* Problem requirements:
Below are some records; state how many of their lines contain the word "down", and add nothing.

* Data under study:
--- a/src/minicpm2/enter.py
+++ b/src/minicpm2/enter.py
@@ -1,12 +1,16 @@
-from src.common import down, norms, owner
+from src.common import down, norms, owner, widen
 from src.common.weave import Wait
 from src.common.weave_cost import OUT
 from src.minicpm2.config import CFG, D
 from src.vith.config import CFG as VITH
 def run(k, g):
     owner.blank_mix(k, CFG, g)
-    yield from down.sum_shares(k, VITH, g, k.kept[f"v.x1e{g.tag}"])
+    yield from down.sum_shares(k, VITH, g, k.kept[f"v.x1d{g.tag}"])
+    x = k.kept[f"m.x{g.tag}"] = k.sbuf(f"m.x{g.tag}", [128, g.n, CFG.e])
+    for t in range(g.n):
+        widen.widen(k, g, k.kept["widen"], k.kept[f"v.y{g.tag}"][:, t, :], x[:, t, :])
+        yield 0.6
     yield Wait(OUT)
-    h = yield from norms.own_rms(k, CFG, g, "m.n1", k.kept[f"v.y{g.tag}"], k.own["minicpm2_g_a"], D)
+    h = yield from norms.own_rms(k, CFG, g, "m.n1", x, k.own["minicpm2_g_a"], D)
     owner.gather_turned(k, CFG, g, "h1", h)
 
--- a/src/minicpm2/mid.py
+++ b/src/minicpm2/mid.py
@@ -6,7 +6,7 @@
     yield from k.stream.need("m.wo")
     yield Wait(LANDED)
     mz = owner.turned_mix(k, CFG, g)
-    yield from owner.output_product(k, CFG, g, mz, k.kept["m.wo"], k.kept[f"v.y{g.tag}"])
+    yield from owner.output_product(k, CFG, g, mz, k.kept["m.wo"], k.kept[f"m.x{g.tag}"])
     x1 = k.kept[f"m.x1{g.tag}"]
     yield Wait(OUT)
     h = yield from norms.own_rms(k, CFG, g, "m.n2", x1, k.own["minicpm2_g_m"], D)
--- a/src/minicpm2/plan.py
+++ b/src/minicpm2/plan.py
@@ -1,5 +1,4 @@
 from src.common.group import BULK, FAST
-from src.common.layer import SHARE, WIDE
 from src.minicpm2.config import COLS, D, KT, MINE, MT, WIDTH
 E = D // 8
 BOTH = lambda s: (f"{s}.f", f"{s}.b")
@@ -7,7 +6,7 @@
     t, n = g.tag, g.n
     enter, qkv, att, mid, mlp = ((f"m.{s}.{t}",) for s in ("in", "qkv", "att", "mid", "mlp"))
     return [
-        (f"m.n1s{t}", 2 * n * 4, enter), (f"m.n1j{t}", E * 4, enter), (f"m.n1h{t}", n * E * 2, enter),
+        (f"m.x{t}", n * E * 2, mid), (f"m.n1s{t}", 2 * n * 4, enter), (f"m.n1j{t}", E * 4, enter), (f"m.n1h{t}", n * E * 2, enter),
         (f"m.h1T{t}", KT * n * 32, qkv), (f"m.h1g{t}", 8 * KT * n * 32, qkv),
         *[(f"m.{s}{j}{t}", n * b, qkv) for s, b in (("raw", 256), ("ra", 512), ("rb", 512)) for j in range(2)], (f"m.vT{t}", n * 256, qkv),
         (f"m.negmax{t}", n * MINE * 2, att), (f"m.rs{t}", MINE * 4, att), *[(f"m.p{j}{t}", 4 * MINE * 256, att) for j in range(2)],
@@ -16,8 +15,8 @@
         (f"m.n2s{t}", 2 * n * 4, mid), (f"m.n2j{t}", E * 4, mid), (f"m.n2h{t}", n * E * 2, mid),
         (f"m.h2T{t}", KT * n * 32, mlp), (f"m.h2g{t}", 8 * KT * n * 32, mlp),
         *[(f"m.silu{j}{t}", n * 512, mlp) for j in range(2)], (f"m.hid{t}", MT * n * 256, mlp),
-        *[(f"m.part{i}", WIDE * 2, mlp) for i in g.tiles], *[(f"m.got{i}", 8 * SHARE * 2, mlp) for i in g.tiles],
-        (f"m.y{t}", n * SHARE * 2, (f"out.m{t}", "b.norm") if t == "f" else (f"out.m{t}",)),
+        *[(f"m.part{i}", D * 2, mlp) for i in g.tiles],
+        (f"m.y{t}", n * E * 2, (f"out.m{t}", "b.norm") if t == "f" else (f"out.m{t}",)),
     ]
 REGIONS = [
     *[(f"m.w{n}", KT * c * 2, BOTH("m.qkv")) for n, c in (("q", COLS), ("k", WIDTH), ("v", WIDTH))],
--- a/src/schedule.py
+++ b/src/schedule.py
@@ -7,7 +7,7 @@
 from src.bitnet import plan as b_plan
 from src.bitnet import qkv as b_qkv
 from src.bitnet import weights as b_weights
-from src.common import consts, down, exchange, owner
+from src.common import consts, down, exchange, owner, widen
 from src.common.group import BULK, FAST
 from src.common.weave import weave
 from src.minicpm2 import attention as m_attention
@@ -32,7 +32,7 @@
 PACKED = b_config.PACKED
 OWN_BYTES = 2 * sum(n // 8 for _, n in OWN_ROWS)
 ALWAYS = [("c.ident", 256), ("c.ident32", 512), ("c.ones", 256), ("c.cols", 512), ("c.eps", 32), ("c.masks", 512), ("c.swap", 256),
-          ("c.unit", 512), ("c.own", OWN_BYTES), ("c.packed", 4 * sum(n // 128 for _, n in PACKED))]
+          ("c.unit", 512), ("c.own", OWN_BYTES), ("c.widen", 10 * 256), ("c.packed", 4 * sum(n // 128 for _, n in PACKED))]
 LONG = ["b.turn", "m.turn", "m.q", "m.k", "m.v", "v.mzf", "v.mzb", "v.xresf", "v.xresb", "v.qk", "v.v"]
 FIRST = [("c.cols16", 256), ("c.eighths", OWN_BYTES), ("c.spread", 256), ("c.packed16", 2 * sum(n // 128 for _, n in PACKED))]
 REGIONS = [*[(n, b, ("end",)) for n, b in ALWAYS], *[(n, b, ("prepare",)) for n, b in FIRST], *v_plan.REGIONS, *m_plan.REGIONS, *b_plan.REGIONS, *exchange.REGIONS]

* Written reply:
6